▶ EXERCISE INSTRUCTIONS
This task calls for copying each line below that contains "builds".
Start of DATASET CONTENT
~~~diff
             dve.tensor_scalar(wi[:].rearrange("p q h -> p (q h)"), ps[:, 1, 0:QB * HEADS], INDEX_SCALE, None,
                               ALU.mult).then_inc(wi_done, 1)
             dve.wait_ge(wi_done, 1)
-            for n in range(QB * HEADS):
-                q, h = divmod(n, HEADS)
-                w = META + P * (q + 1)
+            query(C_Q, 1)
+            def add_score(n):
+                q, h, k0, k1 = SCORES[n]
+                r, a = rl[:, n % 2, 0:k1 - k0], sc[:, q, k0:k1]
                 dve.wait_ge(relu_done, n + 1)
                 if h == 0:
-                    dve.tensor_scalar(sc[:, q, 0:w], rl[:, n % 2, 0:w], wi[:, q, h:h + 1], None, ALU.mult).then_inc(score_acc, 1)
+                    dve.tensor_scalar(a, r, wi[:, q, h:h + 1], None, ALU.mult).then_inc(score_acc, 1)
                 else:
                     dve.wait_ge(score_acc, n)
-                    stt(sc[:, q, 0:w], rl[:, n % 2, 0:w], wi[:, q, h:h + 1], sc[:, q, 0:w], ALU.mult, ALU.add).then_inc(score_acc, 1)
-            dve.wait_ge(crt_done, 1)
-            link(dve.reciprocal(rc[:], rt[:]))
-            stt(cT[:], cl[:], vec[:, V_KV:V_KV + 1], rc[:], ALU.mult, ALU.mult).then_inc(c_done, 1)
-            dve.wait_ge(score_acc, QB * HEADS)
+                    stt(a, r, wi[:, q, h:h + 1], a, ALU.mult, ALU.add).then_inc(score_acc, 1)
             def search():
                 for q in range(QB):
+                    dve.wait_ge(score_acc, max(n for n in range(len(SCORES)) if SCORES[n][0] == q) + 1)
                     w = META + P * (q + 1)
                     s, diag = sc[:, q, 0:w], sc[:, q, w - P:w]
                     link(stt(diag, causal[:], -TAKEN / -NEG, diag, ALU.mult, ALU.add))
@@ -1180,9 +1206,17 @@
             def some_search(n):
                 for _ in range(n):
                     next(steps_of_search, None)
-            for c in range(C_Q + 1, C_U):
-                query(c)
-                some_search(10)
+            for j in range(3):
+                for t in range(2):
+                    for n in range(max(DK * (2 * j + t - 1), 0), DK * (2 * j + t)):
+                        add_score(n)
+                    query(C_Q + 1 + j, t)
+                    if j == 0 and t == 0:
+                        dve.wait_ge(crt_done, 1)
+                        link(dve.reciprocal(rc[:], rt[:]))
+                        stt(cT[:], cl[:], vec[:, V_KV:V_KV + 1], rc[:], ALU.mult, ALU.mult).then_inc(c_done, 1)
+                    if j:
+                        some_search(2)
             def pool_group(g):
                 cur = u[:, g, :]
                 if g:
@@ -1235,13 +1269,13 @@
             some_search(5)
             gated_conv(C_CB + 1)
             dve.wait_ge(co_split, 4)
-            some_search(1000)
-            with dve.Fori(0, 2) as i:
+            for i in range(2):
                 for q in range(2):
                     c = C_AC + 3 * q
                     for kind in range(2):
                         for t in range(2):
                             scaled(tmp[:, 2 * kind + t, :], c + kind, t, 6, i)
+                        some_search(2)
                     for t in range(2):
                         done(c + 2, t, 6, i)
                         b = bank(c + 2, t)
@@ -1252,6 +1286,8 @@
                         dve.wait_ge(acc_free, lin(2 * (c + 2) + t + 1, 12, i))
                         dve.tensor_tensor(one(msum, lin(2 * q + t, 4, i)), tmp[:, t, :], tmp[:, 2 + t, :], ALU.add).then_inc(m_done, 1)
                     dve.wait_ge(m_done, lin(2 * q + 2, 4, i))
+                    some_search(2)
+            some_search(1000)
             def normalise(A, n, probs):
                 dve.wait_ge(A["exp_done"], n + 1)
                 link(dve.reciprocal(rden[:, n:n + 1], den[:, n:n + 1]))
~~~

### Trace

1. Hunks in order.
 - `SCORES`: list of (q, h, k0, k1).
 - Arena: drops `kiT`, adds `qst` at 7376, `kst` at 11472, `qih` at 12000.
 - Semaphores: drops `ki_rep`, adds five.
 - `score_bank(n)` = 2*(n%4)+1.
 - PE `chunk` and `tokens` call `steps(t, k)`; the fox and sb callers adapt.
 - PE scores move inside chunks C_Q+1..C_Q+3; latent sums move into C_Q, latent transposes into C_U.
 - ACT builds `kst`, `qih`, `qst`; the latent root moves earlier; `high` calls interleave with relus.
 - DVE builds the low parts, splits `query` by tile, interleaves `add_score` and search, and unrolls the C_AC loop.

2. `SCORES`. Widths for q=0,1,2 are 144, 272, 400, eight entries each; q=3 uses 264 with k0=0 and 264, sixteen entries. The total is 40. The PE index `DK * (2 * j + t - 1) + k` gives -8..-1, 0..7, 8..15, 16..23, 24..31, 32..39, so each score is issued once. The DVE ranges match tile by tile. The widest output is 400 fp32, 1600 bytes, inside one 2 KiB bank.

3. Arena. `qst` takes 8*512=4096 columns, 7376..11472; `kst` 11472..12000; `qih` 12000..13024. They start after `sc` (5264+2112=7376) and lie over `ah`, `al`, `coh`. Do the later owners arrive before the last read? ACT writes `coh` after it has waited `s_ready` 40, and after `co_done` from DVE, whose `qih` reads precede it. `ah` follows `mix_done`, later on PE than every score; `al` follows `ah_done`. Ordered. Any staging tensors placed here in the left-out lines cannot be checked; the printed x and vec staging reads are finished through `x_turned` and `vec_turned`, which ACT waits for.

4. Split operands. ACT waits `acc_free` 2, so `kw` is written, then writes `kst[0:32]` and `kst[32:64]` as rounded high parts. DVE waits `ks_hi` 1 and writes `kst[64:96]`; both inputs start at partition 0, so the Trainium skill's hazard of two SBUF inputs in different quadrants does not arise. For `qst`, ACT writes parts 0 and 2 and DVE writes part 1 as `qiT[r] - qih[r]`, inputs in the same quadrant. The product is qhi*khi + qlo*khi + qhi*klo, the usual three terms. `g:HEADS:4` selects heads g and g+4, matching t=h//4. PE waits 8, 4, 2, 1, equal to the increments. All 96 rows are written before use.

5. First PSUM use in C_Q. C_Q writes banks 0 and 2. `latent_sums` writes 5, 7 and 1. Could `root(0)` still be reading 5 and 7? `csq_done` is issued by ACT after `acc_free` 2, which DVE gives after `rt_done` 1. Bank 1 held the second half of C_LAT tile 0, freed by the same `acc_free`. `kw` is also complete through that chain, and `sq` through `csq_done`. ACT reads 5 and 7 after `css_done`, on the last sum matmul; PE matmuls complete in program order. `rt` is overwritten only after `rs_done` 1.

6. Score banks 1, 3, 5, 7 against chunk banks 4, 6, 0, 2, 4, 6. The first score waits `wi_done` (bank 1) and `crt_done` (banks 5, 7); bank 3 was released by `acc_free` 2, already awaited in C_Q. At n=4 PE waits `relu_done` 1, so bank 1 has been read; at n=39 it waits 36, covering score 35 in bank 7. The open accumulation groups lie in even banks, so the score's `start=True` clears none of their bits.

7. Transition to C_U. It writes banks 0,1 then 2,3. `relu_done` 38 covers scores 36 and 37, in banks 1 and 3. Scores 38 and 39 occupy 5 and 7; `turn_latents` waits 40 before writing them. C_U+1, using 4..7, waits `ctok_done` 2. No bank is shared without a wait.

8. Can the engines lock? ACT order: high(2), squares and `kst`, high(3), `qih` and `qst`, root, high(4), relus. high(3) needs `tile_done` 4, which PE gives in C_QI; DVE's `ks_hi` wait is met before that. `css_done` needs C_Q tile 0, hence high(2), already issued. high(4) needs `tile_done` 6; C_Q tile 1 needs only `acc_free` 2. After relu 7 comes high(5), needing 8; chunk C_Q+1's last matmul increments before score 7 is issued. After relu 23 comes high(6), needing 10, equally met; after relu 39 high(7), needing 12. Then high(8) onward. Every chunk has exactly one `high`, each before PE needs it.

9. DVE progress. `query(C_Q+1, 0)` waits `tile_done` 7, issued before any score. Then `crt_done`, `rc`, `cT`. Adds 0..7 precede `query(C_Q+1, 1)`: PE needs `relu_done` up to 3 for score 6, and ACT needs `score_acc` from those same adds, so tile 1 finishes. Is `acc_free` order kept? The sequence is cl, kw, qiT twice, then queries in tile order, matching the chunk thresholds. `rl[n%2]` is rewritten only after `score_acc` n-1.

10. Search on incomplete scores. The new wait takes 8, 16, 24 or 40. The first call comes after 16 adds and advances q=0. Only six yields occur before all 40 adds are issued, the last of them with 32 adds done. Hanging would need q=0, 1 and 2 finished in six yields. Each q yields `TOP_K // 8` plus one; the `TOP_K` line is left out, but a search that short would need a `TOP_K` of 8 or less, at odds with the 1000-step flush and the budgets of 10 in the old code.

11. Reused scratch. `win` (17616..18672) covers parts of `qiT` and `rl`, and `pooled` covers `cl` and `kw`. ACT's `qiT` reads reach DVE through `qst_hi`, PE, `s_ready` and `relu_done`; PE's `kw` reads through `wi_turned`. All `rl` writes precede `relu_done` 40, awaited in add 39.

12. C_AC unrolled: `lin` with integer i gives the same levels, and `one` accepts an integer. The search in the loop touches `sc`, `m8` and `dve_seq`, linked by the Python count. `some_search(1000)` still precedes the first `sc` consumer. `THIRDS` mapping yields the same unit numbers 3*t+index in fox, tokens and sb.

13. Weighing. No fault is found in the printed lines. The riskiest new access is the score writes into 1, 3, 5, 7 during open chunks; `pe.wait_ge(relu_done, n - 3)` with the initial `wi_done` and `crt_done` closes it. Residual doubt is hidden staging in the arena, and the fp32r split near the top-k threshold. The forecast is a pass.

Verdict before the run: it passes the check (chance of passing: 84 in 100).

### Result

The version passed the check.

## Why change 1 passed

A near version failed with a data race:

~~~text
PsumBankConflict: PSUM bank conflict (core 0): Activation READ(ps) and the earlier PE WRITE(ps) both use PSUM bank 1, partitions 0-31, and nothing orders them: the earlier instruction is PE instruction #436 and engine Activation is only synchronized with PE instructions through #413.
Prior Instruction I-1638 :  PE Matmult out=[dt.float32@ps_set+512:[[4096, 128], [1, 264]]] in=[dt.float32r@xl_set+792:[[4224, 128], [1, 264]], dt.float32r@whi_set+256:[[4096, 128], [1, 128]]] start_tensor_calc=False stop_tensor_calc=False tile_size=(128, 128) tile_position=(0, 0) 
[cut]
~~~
End of DATASET CONTENT
▶ TASK ANSWER
 - ACT builds `kst`, `qih`, `qst`; the latent root moves earlier; `high` calls interleave with relus.
 - DVE builds the low parts, splits `query` by tile, interleaves `add_score` and search, and unrolls the C_AC loop.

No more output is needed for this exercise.